▸ YOUR OBJECTIVE:
Filter the records below, keeping only lines with the string "masked".

[[ PROVIDED RECORDS, beginning ]]

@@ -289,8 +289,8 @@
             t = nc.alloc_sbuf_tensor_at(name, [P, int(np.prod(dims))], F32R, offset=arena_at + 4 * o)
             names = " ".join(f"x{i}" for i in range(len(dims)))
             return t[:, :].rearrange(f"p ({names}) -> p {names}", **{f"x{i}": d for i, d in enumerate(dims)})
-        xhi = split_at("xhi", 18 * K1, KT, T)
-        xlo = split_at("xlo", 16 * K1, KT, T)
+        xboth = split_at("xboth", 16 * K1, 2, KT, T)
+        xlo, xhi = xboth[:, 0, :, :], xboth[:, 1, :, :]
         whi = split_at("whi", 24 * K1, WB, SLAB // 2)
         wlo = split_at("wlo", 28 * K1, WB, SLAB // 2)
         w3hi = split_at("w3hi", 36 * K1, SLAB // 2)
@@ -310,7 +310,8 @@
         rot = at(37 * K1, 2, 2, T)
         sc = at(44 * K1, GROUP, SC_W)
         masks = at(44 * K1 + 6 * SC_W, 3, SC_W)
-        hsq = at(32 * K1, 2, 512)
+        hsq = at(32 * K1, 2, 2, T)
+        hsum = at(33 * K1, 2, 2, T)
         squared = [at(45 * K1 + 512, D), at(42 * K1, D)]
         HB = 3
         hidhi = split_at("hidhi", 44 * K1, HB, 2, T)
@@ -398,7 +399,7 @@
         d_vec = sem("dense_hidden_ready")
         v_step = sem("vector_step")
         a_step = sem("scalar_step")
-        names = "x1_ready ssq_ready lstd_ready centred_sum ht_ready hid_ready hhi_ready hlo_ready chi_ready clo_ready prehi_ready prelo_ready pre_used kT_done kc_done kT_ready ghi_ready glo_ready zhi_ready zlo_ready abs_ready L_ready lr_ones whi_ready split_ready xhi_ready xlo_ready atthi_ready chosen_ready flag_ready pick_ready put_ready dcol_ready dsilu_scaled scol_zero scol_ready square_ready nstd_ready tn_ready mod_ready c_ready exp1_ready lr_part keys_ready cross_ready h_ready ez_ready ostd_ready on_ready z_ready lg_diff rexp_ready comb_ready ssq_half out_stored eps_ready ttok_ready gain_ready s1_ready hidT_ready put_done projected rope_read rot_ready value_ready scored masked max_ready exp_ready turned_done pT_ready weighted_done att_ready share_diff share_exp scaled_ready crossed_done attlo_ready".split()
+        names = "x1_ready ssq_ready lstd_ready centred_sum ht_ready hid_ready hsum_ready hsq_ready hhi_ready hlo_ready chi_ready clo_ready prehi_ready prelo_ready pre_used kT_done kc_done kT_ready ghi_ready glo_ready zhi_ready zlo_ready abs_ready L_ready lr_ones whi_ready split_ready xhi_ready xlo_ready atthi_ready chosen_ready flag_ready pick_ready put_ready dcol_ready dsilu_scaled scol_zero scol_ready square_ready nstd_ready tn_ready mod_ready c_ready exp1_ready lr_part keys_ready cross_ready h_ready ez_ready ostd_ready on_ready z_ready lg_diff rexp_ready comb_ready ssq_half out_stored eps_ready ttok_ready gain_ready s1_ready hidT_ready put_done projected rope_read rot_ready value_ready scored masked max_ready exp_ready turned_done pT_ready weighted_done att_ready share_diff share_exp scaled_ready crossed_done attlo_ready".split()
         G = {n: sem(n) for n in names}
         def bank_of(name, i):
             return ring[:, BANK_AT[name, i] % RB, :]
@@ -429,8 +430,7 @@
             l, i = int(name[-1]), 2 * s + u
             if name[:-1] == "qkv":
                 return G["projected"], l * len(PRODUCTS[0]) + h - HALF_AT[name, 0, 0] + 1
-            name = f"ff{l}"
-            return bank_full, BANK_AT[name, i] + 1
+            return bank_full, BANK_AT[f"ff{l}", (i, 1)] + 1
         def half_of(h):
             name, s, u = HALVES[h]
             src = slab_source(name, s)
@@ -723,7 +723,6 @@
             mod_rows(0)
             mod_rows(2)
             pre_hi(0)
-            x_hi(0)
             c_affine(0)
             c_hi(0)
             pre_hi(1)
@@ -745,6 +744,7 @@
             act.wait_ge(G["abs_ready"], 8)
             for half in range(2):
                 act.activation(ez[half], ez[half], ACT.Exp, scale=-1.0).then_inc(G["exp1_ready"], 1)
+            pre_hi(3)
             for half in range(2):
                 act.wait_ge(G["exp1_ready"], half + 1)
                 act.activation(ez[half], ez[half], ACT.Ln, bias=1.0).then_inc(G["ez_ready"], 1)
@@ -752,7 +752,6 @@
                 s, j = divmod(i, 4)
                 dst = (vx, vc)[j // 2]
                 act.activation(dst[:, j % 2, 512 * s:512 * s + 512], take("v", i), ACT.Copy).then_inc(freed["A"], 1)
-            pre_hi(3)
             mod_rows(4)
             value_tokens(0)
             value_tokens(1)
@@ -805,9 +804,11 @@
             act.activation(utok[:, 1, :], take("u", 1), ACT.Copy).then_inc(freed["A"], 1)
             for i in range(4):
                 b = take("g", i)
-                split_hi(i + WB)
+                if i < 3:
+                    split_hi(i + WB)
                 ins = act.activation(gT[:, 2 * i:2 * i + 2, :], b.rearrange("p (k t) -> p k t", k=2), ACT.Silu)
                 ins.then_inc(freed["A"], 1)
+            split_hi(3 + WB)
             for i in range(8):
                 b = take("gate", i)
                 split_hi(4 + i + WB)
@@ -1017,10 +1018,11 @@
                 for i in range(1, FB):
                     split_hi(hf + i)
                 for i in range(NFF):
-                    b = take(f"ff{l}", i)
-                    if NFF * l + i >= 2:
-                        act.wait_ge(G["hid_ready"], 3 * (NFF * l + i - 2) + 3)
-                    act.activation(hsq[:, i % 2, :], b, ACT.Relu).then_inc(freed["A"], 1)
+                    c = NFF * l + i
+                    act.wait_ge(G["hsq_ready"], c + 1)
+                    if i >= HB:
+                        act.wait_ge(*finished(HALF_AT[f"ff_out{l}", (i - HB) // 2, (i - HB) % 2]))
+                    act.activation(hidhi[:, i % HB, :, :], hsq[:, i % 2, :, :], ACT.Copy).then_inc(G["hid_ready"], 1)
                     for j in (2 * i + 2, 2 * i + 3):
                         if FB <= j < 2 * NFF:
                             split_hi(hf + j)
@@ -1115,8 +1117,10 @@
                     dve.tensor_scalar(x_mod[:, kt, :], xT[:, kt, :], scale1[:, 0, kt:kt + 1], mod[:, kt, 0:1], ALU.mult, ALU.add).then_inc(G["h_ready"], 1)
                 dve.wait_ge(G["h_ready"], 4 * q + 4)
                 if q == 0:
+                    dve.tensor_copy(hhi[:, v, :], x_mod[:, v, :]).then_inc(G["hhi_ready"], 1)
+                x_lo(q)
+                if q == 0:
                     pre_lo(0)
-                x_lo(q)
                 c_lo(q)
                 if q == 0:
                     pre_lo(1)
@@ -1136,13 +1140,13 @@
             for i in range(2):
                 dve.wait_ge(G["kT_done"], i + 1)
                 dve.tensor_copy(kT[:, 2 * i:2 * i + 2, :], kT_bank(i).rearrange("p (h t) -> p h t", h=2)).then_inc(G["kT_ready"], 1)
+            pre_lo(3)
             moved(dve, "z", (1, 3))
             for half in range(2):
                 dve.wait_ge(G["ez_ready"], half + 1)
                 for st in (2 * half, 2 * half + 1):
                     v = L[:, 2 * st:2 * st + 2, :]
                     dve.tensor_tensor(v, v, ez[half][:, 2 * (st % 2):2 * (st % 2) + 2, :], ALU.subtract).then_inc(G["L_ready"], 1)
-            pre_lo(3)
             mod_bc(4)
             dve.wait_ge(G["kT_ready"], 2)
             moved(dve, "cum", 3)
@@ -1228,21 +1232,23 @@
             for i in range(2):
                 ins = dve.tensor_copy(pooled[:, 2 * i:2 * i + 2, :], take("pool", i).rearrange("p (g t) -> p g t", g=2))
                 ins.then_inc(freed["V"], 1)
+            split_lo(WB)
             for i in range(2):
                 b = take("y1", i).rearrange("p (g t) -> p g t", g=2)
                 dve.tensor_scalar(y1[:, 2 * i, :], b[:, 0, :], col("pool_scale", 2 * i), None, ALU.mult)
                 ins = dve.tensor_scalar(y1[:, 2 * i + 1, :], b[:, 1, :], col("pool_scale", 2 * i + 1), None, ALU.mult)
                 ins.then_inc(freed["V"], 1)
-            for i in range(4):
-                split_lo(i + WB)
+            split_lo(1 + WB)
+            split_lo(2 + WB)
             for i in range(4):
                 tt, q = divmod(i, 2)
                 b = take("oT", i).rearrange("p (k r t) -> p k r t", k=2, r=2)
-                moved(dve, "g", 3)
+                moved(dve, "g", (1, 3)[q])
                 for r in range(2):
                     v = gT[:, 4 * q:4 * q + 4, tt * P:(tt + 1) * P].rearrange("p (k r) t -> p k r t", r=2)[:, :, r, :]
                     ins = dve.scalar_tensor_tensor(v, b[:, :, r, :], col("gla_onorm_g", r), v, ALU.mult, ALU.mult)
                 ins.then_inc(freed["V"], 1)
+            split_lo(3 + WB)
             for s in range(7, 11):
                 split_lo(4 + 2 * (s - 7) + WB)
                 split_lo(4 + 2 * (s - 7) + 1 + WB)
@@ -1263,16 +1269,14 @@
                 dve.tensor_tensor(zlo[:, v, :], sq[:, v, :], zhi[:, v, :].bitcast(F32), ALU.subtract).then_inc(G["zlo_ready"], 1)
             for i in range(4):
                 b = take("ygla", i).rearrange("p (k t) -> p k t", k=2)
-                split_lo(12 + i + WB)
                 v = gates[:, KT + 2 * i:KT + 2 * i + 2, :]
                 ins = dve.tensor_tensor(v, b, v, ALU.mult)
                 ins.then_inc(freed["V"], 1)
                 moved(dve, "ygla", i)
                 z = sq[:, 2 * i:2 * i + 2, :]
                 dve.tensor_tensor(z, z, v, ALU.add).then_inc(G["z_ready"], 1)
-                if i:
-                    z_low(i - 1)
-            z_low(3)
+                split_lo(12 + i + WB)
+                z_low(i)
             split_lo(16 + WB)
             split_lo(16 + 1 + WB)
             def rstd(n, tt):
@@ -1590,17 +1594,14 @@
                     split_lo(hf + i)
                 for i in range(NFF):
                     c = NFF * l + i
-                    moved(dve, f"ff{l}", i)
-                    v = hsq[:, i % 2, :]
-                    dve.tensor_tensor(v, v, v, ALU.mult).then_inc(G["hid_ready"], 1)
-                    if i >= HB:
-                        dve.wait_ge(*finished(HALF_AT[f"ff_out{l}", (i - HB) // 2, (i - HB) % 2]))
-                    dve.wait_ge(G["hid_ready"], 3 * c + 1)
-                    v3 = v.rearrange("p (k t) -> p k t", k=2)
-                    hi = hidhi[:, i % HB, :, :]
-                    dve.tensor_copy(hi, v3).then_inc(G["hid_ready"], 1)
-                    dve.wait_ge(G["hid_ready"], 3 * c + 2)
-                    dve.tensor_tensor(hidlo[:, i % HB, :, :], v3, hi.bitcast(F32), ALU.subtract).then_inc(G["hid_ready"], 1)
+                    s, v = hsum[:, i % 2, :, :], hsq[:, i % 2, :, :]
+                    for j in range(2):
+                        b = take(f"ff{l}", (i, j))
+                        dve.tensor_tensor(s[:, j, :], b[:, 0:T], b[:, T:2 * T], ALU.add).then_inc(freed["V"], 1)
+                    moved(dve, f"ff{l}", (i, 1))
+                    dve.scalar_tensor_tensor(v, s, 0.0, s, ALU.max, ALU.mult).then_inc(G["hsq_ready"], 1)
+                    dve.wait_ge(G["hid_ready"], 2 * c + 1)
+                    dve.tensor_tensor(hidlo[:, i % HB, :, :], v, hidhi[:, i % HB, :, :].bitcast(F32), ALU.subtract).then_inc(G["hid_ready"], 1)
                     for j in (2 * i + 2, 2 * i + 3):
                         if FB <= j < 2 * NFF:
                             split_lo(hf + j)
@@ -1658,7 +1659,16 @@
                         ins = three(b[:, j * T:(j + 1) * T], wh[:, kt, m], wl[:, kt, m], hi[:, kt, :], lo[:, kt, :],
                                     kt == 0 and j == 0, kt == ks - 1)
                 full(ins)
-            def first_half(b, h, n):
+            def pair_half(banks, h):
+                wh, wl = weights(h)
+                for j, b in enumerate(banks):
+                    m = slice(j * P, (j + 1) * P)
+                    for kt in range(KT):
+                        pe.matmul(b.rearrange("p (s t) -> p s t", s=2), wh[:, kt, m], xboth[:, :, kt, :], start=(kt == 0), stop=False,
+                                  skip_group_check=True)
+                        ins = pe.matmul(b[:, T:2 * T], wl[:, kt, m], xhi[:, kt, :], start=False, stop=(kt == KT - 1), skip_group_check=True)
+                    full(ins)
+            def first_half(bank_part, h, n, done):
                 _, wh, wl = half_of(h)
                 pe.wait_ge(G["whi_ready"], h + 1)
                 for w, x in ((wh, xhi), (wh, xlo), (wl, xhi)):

[[ PROVIDED RECORDS, end ]]

▸ REPLY:
-        names = "x1_ready ssq_ready lstd_ready centred_sum ht_ready hid_ready hhi_ready hlo_ready chi_ready clo_ready prehi_ready prelo_ready pre_used kT_done kc_done kT_ready ghi_ready glo_ready zhi_ready zlo_ready abs_ready L_ready lr_ones whi_ready split_ready xhi_ready xlo_ready atthi_ready chosen_ready flag_ready pick_ready put_ready dcol_ready dsilu_scaled scol_zero scol_ready square_ready nstd_ready tn_ready mod_ready c_ready exp1_ready lr_part keys_ready cross_ready h_ready ez_ready ostd_ready on_ready z_ready lg_diff rexp_ready comb_ready ssq_half out_stored eps_ready ttok_ready gain_ready s1_ready hidT_ready put_done projected rope_read rot_ready value_ready scored masked max_ready exp_ready turned_done pT_ready weighted_done att_ready share_diff share_exp scaled_ready crossed_done attlo_ready".split()
+        names = "x1_ready ssq_ready lstd_ready centred_sum ht_ready hid_ready hsum_ready hsq_ready hhi_ready hlo_ready chi_ready clo_ready prehi_ready prelo_ready pre_used kT_done kc_done kT_ready ghi_ready glo_ready zhi_ready zlo_ready abs_ready L_ready lr_ones whi_ready split_ready xhi_ready xlo_ready atthi_ready chosen_ready flag_ready pick_ready put_ready dcol_ready dsilu_scaled scol_zero scol_ready square_ready nstd_ready tn_ready mod_ready c_ready exp1_ready lr_part keys_ready cross_ready h_ready ez_ready ostd_ready on_ready z_ready lg_diff rexp_ready comb_ready ssq_half out_stored eps_ready ttok_ready gain_ready s1_ready hidT_ready put_done projected rope_read rot_ready value_ready scored masked max_ready exp_ready turned_done pT_ready weighted_done att_ready share_diff share_exp scaled_ready crossed_done attlo_ready".split()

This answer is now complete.